Your answer should consist of each line below that includes the word "runs".

AVAILABLE DATA
········

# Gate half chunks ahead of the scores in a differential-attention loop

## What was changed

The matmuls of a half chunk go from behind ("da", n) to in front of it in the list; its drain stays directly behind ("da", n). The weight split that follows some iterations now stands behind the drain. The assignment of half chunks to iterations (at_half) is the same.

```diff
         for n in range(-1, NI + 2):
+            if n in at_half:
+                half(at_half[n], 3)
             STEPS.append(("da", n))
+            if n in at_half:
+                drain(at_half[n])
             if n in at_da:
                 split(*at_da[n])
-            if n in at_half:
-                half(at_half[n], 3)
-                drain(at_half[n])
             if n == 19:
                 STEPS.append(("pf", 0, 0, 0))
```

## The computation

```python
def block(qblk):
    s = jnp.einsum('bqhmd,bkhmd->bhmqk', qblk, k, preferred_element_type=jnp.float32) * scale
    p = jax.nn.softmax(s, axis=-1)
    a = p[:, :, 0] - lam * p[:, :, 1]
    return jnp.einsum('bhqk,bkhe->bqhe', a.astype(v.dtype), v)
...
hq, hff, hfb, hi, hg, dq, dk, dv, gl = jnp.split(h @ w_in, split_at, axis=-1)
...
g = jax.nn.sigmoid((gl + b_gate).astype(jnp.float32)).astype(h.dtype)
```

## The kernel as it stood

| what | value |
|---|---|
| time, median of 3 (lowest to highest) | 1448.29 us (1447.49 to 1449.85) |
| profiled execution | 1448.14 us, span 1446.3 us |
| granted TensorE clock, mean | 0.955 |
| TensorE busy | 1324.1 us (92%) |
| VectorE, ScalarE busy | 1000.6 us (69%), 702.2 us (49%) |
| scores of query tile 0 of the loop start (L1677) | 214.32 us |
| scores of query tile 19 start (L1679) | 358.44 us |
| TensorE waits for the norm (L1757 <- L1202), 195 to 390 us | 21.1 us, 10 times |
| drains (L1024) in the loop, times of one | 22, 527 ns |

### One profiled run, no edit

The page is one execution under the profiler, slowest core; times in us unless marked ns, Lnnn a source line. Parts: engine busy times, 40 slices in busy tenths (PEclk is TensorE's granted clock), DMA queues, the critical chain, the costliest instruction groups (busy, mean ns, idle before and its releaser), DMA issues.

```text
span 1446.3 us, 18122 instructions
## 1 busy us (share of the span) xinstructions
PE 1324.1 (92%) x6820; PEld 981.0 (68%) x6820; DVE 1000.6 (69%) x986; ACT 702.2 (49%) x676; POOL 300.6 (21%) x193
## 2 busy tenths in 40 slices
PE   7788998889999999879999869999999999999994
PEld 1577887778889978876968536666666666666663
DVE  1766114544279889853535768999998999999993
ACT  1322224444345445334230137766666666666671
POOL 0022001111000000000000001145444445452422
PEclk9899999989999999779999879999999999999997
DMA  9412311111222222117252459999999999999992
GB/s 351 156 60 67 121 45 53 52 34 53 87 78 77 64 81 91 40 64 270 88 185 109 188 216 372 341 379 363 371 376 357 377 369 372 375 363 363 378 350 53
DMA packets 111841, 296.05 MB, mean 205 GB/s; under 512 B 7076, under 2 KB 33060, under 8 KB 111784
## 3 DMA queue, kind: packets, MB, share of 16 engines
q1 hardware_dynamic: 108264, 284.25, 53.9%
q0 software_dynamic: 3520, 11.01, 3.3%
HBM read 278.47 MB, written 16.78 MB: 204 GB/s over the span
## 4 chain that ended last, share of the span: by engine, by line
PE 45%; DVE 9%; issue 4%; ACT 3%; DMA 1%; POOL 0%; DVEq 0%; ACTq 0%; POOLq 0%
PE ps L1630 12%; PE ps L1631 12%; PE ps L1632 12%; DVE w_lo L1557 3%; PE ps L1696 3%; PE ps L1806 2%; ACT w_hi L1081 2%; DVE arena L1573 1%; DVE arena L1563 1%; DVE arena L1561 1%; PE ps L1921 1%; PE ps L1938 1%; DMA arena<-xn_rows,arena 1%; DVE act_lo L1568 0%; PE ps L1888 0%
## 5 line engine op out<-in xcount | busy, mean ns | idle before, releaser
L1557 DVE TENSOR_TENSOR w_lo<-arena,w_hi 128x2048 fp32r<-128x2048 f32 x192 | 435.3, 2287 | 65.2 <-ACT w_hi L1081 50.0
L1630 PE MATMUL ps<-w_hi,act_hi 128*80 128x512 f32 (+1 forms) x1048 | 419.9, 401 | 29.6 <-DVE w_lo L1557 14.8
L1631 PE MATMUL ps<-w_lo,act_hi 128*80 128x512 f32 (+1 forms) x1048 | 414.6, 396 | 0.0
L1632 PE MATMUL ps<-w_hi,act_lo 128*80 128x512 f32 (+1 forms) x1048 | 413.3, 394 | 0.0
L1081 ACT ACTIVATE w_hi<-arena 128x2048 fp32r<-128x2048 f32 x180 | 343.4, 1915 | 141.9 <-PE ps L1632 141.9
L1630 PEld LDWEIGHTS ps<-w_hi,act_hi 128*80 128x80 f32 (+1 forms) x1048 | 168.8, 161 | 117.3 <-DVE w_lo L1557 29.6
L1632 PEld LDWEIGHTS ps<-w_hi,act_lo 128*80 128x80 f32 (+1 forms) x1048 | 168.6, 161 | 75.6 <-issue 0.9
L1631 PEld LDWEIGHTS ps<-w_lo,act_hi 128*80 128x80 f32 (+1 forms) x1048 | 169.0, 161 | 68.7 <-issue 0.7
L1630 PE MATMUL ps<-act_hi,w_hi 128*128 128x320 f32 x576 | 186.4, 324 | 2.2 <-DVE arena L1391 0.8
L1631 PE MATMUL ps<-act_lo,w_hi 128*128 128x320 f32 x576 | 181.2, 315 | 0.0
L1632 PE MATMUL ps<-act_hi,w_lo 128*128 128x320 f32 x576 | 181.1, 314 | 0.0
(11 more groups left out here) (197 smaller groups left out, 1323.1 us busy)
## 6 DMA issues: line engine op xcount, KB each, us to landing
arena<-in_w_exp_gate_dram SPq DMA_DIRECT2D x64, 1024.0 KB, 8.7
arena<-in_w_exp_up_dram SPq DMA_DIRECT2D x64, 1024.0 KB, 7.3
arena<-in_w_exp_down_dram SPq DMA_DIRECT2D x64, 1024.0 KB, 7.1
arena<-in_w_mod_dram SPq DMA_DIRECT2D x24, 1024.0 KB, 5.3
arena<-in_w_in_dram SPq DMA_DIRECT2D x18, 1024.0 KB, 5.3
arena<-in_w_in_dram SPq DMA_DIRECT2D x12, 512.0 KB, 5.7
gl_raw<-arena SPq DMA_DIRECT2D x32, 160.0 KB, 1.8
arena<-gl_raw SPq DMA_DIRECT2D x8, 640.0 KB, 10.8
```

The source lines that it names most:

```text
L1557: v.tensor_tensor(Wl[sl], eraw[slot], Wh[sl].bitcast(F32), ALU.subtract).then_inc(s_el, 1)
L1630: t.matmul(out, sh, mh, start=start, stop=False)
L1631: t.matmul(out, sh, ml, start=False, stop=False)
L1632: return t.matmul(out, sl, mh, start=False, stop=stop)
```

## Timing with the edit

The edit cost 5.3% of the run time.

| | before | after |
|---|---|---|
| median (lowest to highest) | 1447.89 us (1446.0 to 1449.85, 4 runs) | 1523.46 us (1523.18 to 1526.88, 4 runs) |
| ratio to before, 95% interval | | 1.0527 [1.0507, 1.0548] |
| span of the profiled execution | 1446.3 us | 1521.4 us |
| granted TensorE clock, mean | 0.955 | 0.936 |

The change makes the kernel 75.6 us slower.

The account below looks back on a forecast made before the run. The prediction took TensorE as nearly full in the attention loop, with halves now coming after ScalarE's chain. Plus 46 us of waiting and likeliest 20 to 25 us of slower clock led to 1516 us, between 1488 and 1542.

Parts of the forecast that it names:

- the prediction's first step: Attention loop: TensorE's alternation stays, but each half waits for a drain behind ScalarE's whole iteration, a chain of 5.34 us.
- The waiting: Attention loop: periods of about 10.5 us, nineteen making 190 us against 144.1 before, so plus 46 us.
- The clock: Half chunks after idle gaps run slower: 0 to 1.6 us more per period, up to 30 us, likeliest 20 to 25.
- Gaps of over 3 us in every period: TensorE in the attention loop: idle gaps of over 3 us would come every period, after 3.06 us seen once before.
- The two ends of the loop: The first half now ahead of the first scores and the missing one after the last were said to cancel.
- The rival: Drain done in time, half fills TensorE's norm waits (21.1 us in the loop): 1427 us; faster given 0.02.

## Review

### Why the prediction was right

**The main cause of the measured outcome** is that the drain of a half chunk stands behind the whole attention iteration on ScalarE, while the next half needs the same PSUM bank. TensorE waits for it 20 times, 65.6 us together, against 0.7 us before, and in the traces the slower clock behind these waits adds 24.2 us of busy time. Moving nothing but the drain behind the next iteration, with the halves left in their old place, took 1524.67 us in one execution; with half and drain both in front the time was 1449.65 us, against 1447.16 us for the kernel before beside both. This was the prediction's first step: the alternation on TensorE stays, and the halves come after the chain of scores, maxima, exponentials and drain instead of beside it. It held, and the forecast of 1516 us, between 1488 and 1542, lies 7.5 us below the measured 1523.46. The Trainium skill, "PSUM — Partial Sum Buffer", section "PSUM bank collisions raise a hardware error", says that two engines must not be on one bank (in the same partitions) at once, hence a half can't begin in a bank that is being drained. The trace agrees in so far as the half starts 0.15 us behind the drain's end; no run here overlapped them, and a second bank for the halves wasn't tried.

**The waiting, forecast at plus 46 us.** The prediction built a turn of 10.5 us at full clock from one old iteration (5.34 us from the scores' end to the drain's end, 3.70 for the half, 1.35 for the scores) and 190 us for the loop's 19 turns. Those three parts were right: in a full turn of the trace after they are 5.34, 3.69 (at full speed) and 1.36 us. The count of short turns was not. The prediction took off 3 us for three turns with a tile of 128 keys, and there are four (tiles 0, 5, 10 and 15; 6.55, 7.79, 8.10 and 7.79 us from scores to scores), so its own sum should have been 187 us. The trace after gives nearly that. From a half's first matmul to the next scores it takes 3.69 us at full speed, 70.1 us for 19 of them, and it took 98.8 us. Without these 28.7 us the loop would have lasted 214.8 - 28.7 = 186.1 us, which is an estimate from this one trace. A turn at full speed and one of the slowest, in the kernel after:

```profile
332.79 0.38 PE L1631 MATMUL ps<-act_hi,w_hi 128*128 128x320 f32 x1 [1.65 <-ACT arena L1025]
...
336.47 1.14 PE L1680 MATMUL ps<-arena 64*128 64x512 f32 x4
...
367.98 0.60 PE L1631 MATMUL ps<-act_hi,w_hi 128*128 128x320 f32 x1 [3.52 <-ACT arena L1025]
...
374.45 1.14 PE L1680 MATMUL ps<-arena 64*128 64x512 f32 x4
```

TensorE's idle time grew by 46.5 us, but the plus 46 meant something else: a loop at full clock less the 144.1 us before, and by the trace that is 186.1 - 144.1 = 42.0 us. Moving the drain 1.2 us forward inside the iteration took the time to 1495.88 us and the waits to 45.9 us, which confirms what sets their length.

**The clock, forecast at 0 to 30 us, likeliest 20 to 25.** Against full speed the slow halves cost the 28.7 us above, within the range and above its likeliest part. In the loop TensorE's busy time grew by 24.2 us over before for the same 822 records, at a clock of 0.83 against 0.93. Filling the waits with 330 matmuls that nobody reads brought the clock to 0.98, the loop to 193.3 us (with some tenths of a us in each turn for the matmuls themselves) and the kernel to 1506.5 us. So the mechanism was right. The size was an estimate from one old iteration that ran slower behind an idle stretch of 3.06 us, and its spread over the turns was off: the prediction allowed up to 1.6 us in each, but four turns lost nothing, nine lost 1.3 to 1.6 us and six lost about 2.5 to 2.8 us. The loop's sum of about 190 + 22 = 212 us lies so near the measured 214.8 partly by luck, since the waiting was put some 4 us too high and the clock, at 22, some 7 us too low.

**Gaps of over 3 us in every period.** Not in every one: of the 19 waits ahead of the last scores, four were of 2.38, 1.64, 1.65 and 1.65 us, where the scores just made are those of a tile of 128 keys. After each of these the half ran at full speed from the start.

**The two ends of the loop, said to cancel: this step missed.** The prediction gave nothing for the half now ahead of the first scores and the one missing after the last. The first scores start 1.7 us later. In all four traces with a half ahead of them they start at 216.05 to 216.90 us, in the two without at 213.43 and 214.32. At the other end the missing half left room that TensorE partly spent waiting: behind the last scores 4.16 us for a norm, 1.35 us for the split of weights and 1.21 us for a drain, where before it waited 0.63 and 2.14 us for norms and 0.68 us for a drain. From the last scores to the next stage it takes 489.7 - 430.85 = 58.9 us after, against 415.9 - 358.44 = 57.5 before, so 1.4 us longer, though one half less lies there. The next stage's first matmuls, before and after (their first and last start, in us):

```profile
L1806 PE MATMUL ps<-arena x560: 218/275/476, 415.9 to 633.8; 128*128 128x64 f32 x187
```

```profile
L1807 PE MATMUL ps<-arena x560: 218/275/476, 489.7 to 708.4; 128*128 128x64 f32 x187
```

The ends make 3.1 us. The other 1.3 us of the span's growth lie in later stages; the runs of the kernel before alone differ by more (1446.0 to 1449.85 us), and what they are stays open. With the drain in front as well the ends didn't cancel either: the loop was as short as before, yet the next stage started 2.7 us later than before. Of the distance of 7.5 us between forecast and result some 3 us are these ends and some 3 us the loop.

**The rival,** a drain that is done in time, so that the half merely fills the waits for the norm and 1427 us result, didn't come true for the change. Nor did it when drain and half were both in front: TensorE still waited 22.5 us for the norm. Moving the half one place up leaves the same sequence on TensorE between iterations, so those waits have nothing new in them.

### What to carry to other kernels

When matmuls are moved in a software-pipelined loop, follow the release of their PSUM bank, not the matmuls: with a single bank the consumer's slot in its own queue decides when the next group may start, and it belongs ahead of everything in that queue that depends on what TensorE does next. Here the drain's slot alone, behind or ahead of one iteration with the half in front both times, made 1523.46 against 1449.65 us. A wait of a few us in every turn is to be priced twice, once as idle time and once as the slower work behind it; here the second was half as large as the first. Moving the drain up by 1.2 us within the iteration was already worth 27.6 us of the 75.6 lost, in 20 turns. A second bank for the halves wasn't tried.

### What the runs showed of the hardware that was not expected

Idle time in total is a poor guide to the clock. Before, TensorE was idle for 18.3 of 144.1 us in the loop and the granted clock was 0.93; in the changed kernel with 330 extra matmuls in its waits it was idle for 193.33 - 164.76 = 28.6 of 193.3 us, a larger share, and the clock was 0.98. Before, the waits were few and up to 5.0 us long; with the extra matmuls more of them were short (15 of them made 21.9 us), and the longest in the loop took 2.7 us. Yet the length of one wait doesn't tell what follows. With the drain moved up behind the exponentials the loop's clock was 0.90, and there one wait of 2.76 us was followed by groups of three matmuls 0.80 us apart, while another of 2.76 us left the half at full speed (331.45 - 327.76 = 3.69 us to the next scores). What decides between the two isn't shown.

········

COMPLETED EXERCISE
| median (lowest to highest) | 1447.89 us (1446.0 to 1449.85, 4 runs) | 1523.46 us (1523.18 to 1526.88, 4 runs) |
The ends make 3.1 us. The other 1.3 us of the span's growth lie in later stages; the runs of the kernel before alone differ by more (1446.0 to 1449.85 us), and what they are stays open. With the drain in front as well the ends didn't cancel either: the loop was as short as before, yet the next stage started 2.7 us later than before. Of the distance of 7.5 us between forecast and result some 3 us are these ends and some 3 us the loop.
### What the runs showed of the hardware that was not expected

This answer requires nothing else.